**Task instructions**
Start at the first line of the material. Repeat each line exactly through the one containing "-747,10 +754,6 @@", then stop.

**Data records**
=====

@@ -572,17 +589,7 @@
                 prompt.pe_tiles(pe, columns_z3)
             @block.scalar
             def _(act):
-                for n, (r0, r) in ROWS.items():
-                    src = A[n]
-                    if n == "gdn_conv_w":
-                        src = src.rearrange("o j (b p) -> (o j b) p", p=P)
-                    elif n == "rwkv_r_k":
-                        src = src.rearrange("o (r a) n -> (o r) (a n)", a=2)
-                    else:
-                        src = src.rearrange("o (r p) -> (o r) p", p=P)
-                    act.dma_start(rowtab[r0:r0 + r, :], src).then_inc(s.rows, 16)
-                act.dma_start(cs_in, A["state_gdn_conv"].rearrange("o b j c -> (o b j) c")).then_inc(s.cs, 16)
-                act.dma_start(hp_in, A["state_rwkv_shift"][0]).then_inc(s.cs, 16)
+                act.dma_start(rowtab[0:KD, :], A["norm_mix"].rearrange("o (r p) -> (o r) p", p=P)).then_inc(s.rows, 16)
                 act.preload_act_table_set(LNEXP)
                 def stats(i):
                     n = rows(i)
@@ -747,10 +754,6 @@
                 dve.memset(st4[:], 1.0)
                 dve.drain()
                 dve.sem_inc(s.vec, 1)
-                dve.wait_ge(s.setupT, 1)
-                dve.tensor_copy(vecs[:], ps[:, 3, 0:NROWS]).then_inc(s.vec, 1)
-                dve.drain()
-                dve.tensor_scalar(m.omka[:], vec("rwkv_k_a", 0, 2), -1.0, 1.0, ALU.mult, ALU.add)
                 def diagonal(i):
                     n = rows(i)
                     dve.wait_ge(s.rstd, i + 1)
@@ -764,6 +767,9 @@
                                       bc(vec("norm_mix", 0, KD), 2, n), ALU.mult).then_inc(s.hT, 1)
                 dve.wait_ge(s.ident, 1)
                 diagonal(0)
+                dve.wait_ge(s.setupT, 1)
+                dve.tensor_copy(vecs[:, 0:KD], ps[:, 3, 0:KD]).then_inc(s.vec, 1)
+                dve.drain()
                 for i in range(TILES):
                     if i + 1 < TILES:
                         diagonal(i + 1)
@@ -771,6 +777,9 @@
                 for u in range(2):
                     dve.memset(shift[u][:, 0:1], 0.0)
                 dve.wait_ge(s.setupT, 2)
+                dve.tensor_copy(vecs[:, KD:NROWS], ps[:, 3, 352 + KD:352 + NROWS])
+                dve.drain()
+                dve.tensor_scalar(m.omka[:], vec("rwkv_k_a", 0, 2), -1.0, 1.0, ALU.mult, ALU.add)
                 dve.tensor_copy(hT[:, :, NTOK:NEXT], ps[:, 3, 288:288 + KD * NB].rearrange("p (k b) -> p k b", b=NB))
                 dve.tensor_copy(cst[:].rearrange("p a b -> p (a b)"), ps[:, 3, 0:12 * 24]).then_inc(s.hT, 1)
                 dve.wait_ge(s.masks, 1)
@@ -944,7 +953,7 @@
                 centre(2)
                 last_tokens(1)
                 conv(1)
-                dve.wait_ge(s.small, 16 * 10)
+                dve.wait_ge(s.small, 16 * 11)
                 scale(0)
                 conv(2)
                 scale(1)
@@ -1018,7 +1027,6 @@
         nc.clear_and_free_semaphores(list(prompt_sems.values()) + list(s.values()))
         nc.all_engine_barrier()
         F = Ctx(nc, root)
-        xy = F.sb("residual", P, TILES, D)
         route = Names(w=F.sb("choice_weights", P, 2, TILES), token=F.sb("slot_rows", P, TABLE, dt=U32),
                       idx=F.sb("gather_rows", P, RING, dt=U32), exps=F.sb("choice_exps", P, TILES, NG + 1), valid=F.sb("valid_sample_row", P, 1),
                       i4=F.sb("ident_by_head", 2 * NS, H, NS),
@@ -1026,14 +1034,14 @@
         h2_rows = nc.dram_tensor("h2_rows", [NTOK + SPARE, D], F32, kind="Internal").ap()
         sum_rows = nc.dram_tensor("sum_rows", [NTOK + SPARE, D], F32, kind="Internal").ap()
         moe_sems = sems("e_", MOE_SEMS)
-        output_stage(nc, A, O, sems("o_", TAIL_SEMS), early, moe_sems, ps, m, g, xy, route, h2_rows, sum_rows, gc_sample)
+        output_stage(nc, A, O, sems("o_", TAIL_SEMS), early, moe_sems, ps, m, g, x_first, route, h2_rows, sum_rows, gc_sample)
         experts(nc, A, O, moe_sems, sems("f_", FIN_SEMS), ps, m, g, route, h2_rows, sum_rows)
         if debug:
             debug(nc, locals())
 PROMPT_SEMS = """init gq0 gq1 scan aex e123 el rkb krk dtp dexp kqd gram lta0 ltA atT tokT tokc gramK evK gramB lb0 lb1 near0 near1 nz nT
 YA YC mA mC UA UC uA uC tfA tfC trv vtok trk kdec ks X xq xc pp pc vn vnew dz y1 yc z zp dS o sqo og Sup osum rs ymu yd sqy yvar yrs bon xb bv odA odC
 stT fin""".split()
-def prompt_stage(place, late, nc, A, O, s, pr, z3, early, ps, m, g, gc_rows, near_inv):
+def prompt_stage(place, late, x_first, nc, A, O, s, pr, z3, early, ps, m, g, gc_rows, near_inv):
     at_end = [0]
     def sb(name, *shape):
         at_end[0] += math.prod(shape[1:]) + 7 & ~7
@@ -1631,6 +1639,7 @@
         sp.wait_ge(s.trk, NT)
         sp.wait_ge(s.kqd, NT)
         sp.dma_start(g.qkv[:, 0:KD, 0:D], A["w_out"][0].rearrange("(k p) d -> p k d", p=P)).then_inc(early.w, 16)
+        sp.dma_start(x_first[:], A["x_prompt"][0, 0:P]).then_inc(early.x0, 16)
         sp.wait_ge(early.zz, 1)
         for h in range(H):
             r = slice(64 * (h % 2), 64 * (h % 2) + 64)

=====

**Output of the exercise**
@@ -572,17 +589,7 @@
                 prompt.pe_tiles(pe, columns_z3)
             @block.scalar
             def _(act):
-                for n, (r0, r) in ROWS.items():
-                    src = A[n]
-                    if n == "gdn_conv_w":
-                        src = src.rearrange("o j (b p) -> (o j b) p", p=P)
-                    elif n == "rwkv_r_k":
-                        src = src.rearrange("o (r a) n -> (o r) (a n)", a=2)
-                    else:
-                        src = src.rearrange("o (r p) -> (o r) p", p=P)
-                    act.dma_start(rowtab[r0:r0 + r, :], src).then_inc(s.rows, 16)
-                act.dma_start(cs_in, A["state_gdn_conv"].rearrange("o b j c -> (o b j) c")).then_inc(s.cs, 16)
-                act.dma_start(hp_in, A["state_rwkv_shift"][0]).then_inc(s.cs, 16)
+                act.dma_start(rowtab[0:KD, :], A["norm_mix"].rearrange("o (r p) -> (o r) p", p=P)).then_inc(s.rows, 16)
                 act.preload_act_table_set(LNEXP)
                 def stats(i):
                     n = rows(i)
@@ -747,10 +754,6 @@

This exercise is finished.